Requirement:
Collect all lines from the records below that include the word "gained".

Task inputs:

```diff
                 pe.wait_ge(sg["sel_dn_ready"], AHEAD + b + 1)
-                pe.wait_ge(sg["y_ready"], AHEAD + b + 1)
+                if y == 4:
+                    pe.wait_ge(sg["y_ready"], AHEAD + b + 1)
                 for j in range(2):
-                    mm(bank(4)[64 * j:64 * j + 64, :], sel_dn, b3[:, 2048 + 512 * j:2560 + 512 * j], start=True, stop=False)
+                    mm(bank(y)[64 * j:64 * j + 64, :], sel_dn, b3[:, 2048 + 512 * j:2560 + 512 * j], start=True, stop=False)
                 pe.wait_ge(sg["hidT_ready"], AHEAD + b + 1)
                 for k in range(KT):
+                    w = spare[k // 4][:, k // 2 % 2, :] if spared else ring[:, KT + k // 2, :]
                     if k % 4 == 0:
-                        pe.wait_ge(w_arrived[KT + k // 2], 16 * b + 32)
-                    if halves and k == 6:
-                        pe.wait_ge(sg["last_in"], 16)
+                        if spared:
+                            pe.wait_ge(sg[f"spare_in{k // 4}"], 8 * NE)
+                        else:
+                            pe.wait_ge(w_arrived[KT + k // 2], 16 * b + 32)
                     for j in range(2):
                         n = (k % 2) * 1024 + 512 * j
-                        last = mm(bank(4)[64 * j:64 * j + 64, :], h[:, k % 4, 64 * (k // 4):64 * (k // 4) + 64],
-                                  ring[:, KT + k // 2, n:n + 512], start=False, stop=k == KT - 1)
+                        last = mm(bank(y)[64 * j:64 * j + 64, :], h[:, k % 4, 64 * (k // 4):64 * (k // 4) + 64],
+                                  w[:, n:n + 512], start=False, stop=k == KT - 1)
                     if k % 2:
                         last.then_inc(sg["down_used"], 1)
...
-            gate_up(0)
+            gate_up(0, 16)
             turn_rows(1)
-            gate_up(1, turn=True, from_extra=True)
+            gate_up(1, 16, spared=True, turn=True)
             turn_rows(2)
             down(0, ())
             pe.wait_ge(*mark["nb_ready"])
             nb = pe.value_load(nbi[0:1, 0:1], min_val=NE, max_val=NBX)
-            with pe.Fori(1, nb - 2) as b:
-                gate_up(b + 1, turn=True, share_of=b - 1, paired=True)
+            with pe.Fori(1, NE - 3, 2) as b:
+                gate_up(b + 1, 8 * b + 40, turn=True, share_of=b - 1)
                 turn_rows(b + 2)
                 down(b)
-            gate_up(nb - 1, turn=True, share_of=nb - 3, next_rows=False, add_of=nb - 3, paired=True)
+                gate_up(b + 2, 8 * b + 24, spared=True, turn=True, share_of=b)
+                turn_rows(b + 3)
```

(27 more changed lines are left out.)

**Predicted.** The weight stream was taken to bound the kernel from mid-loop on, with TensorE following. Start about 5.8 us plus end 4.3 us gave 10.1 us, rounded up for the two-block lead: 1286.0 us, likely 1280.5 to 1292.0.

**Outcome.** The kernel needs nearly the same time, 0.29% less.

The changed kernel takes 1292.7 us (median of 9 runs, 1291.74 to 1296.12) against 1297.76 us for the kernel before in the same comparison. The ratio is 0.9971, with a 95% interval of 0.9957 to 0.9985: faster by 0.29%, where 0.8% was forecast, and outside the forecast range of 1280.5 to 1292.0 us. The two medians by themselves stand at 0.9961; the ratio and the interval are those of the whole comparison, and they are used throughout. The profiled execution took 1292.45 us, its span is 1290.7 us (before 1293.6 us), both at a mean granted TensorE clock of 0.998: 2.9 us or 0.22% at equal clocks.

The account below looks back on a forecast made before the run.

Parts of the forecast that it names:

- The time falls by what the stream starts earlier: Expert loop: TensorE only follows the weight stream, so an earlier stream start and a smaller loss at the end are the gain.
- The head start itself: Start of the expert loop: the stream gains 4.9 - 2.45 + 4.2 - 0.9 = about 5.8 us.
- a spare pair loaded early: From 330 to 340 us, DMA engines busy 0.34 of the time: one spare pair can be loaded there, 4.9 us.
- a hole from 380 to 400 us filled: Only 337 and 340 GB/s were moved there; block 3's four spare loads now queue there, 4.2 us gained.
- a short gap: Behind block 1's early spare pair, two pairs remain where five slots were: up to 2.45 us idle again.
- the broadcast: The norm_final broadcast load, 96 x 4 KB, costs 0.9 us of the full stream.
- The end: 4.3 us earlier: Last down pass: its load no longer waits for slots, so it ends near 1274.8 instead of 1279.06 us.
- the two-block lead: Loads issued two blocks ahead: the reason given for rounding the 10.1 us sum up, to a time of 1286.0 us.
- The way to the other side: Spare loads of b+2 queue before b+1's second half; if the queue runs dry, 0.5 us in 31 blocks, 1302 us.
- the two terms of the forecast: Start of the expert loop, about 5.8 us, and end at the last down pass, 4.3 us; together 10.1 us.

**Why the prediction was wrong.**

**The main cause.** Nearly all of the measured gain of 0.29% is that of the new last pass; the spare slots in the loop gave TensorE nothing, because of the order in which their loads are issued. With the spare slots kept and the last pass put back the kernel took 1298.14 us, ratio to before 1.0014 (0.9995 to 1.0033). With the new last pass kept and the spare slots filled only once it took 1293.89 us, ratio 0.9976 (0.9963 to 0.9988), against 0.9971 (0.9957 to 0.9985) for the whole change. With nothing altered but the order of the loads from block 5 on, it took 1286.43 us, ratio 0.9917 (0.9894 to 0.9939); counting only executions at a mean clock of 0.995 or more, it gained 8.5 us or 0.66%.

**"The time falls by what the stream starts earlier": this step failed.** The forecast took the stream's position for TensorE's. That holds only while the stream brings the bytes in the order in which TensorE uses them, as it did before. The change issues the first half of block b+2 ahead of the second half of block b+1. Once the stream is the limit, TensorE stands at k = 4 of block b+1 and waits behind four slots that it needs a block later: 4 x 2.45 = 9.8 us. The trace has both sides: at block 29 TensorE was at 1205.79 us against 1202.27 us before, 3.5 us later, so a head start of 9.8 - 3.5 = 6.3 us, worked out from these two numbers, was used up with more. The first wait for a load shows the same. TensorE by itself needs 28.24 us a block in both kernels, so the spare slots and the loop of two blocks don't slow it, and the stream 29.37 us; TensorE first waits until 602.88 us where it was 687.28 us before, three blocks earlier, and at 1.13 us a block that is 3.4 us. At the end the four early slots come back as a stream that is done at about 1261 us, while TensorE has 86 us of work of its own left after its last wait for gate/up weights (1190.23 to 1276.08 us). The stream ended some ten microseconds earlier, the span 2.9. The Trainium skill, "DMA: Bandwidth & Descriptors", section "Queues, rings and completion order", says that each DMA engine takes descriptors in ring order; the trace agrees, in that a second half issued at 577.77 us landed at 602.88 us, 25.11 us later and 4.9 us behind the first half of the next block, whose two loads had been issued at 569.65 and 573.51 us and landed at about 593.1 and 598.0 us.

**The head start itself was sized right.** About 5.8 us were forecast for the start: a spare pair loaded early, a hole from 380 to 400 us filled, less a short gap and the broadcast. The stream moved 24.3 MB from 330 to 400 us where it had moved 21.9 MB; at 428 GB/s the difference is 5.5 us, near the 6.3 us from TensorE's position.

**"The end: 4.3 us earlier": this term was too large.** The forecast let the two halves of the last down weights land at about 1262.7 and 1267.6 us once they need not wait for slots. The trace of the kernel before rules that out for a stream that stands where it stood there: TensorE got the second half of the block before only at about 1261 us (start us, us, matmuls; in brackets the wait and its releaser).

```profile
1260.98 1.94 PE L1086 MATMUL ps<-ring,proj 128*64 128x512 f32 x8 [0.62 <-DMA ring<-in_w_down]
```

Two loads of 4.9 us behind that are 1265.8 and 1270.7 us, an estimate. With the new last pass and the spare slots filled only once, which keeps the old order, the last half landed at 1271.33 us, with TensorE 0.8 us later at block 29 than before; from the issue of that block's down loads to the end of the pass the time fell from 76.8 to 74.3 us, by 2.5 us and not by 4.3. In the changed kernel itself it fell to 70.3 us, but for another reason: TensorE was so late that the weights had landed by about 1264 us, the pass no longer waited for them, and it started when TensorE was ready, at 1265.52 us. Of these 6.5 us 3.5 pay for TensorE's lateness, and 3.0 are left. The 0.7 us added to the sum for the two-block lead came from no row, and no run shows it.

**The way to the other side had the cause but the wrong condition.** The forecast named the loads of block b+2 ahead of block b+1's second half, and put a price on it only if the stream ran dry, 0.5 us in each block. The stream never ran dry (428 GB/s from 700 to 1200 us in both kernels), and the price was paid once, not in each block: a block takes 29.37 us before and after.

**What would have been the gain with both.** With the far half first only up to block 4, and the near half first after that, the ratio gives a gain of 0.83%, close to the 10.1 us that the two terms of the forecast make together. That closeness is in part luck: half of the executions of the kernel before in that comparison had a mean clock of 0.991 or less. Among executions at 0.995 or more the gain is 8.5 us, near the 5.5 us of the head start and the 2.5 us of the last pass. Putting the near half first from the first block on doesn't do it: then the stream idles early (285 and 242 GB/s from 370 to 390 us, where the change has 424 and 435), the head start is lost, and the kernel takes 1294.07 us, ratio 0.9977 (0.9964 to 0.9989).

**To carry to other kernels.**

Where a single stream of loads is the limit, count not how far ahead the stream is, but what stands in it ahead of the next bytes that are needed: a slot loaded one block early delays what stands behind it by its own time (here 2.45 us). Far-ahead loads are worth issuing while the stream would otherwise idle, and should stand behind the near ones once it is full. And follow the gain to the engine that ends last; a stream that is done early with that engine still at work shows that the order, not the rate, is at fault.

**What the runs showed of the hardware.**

Written response:
- a hole from 380 to 400 us filled: Only 337 and 340 GB/s were moved there; block 3's four spare loads now queue there, 4.2 us gained.
**The main cause.** Nearly all of the measured gain of 0.29% is that of the new last pass; the spare slots in the loop gave TensorE nothing, because of the order in which their loads are issued. With the spare slots kept and the last pass put back the kernel took 1298.14 us, ratio to before 1.0014 (0.9995 to 1.0033). With the new last pass kept and the spare slots filled only once it took 1293.89 us, ratio 0.9976 (0.9963 to 0.9988), against 0.9971 (0.9957 to 0.9985) for the whole change. With nothing altered but the order of the loads from block 5 on, it took 1286.43 us, ratio 0.9917 (0.9894 to 0.9939); counting only executions at a mean clock of 0.995 or more, it gained 8.5 us or 0.66%.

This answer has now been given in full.